Raw data:
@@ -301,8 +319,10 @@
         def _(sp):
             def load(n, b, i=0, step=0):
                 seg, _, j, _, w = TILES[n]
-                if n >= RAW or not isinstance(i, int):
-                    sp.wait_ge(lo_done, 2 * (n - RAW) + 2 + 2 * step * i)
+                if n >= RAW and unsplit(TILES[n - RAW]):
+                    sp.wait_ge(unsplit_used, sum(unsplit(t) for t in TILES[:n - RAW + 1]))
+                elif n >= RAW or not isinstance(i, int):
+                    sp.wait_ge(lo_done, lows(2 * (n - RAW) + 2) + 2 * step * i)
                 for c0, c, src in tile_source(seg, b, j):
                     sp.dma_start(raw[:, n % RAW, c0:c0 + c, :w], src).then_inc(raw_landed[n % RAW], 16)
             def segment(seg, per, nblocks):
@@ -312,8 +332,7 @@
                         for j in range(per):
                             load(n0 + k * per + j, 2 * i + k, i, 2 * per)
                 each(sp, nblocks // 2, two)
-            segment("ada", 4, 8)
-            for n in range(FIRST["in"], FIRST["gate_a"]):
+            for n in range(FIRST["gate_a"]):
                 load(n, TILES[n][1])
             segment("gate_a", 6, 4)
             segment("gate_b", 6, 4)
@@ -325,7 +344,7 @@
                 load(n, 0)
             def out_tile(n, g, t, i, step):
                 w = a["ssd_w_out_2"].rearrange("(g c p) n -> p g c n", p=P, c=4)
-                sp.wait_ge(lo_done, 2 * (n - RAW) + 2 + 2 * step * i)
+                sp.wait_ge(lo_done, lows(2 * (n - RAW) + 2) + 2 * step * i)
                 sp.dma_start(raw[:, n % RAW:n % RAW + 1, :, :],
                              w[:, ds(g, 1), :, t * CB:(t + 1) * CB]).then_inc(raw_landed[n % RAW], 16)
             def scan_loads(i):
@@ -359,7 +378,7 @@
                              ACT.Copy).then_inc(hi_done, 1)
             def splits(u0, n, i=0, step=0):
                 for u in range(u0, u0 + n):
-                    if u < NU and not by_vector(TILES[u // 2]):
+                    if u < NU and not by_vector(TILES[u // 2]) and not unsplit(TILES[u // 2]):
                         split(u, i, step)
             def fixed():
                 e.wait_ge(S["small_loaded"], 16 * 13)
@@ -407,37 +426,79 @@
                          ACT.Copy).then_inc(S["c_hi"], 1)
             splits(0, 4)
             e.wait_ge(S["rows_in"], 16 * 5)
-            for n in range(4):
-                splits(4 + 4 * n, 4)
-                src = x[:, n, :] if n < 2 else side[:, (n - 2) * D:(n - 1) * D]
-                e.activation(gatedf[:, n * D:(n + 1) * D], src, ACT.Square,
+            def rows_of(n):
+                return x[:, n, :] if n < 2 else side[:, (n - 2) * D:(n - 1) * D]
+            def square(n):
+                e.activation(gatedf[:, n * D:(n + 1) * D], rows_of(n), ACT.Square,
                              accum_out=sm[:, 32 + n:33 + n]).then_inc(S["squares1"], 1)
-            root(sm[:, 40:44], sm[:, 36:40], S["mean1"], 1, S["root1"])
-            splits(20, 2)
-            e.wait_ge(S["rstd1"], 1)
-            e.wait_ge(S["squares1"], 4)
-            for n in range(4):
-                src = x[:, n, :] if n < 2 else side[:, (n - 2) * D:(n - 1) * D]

Directions: Your answer must be an exact copy of every entry above.

Completed exercise:
@@ -301,8 +319,10 @@
         def _(sp):
             def load(n, b, i=0, step=0):
                 seg, _, j, _, w = TILES[n]
-                if n >= RAW or not isinstance(i, int):
-                    sp.wait_ge(lo_done, 2 * (n - RAW) + 2 + 2 * step * i)
+                if n >= RAW and unsplit(TILES[n - RAW]):
+                    sp.wait_ge(unsplit_used, sum(unsplit(t) for t in TILES[:n - RAW + 1]))
+                elif n >= RAW or not isinstance(i, int):
+                    sp.wait_ge(lo_done, lows(2 * (n - RAW) + 2) + 2 * step * i)
                 for c0, c, src in tile_source(seg, b, j):
                     sp.dma_start(raw[:, n % RAW, c0:c0 + c, :w], src).then_inc(raw_landed[n % RAW], 16)
             def segment(seg, per, nblocks):
@@ -312,8 +332,7 @@
                         for j in range(per):
                             load(n0 + k * per + j, 2 * i + k, i, 2 * per)
                 each(sp, nblocks // 2, two)
-            segment("ada", 4, 8)
-            for n in range(FIRST["in"], FIRST["gate_a"]):
+            for n in range(FIRST["gate_a"]):
                 load(n, TILES[n][1])
             segment("gate_a", 6, 4)
             segment("gate_b", 6, 4)
@@ -325,7 +344,7 @@
                 load(n, 0)
             def out_tile(n, g, t, i, step):
                 w = a["ssd_w_out_2"].rearrange("(g c p) n -> p g c n", p=P, c=4)
-                sp.wait_ge(lo_done, 2 * (n - RAW) + 2 + 2 * step * i)
+                sp.wait_ge(lo_done, lows(2 * (n - RAW) + 2) + 2 * step * i)
                 sp.dma_start(raw[:, n % RAW:n % RAW + 1, :, :],
                              w[:, ds(g, 1), :, t * CB:(t + 1) * CB]).then_inc(raw_landed[n % RAW], 16)
             def scan_loads(i):
@@ -359,7 +378,7 @@
                              ACT.Copy).then_inc(hi_done, 1)
             def splits(u0, n, i=0, step=0):
                 for u in range(u0, u0 + n):
-                    if u < NU and not by_vector(TILES[u // 2]):
+                    if u < NU and not by_vector(TILES[u // 2]) and not unsplit(TILES[u // 2]):
                         split(u, i, step)
             def fixed():
                 e.wait_ge(S["small_loaded"], 16 * 13)
@@ -407,37 +426,79 @@
                          ACT.Copy).then_inc(S["c_hi"], 1)
             splits(0, 4)
             e.wait_ge(S["rows_in"], 16 * 5)
-            for n in range(4):
-                splits(4 + 4 * n, 4)
-                src = x[:, n, :] if n < 2 else side[:, (n - 2) * D:(n - 1) * D]
-                e.activation(gatedf[:, n * D:(n + 1) * D], src, ACT.Square,
+            def rows_of(n):
+                return x[:, n, :] if n < 2 else side[:, (n - 2) * D:(n - 1) * D]
+            def square(n):
+                e.activation(gatedf[:, n * D:(n + 1) * D], rows_of(n), ACT.Square,
                              accum_out=sm[:, 32 + n:33 + n]).then_inc(S["squares1"], 1)
-            root(sm[:, 40:44], sm[:, 36:40], S["mean1"], 1, S["root1"])
-            splits(20, 2)
-            e.wait_ge(S["rstd1"], 1)
-            e.wait_ge(S["squares1"], 4)
-            for n in range(4):
-                src = x[:, n, :] if n < 2 else side[:, (n - 2) * D:(n - 1) * D]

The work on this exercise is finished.